*** Opening of Information given ***

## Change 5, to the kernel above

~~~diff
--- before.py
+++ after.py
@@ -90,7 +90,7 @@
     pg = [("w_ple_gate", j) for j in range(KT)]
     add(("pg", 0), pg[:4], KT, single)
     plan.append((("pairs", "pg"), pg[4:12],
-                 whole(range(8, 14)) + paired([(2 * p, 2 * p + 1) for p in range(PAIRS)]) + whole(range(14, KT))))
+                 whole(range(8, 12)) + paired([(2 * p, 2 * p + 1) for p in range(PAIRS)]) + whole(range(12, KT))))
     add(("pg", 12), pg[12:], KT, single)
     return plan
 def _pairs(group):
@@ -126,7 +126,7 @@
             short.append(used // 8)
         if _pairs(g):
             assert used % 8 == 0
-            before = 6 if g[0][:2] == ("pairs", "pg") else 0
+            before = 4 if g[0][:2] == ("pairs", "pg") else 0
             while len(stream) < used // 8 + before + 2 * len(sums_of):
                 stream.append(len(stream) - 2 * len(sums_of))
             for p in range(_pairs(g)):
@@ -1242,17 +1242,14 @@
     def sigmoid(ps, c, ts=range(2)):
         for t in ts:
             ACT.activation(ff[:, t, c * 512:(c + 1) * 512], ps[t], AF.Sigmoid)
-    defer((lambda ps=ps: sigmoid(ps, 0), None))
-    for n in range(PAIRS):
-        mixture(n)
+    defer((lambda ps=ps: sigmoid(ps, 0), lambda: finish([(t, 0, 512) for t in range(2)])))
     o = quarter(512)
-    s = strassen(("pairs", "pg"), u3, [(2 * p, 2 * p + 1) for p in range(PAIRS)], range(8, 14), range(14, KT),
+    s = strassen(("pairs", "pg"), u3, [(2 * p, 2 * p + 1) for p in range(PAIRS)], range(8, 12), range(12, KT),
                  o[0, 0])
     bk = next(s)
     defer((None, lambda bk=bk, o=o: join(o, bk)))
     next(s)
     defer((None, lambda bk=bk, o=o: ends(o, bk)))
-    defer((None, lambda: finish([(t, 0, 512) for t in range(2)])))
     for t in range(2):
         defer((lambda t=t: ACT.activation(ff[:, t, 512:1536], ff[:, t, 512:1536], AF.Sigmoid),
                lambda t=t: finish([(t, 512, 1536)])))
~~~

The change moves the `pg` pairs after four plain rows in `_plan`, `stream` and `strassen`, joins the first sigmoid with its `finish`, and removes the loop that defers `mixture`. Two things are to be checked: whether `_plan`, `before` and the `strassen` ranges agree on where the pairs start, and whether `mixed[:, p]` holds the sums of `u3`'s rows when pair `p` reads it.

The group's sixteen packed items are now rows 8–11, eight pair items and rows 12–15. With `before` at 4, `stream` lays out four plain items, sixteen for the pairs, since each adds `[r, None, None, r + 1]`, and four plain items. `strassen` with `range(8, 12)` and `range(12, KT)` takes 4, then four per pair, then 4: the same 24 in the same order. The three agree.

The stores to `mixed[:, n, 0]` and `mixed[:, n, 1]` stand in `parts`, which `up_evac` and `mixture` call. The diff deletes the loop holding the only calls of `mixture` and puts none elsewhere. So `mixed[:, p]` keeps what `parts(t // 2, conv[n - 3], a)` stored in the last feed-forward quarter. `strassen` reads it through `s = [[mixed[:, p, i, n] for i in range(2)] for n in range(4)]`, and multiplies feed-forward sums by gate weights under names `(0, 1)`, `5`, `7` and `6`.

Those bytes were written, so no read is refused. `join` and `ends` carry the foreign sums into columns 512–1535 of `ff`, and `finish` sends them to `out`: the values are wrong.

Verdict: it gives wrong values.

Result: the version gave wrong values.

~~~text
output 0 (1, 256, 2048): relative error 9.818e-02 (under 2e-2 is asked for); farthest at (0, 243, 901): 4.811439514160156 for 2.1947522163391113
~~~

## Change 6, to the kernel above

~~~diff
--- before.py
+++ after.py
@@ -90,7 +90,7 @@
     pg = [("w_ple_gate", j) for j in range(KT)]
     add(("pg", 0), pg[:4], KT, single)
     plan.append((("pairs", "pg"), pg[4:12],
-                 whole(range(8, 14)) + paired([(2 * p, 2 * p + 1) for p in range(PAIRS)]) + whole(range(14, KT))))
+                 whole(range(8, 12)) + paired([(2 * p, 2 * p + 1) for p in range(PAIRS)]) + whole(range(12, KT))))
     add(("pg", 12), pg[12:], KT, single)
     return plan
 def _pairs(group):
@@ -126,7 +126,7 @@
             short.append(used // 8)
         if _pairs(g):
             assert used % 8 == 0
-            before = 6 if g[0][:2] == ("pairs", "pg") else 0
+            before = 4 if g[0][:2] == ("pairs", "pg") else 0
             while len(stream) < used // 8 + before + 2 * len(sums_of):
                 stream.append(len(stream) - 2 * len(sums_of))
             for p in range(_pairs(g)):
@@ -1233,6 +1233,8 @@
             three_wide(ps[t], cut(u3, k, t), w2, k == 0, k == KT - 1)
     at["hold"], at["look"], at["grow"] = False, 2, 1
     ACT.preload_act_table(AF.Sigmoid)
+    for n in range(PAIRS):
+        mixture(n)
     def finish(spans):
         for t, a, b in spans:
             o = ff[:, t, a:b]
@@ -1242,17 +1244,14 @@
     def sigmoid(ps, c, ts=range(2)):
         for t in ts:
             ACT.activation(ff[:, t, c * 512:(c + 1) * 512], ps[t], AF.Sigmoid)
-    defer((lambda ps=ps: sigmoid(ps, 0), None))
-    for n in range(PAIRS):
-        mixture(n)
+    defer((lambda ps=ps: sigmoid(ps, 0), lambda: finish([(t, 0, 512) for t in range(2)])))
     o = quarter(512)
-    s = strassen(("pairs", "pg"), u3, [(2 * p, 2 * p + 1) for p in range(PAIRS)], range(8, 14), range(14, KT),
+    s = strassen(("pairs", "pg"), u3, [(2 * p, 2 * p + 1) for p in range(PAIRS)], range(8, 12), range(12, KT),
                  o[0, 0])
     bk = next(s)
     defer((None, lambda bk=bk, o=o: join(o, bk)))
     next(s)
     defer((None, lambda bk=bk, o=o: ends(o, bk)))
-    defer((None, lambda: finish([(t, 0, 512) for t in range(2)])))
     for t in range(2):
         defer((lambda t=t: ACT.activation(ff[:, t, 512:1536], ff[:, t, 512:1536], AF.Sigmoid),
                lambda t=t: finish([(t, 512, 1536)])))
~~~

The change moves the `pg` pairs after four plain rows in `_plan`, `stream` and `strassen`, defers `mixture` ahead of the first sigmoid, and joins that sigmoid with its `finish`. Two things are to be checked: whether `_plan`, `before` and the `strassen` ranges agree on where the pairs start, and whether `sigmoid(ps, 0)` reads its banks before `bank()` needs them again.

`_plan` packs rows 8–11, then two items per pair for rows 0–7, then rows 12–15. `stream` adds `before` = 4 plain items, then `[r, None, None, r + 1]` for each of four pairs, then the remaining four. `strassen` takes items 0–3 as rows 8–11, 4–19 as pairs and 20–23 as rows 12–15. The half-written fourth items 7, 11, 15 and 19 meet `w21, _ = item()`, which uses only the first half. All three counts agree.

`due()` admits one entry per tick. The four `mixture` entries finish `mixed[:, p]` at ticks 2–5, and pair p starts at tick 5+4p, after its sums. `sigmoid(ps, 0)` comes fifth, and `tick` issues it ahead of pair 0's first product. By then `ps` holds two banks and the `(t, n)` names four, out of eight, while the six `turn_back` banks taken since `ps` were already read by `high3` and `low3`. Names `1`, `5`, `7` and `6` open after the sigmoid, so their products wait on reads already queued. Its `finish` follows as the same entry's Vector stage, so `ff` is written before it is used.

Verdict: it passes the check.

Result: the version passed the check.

*** Close of Information given ***

- [Your assignment]:
Above are the records. Identify each line that contains the word "Verdict".

- [Answer section]:
Verdict: it gives wrong values.
Verdict: it passes the check.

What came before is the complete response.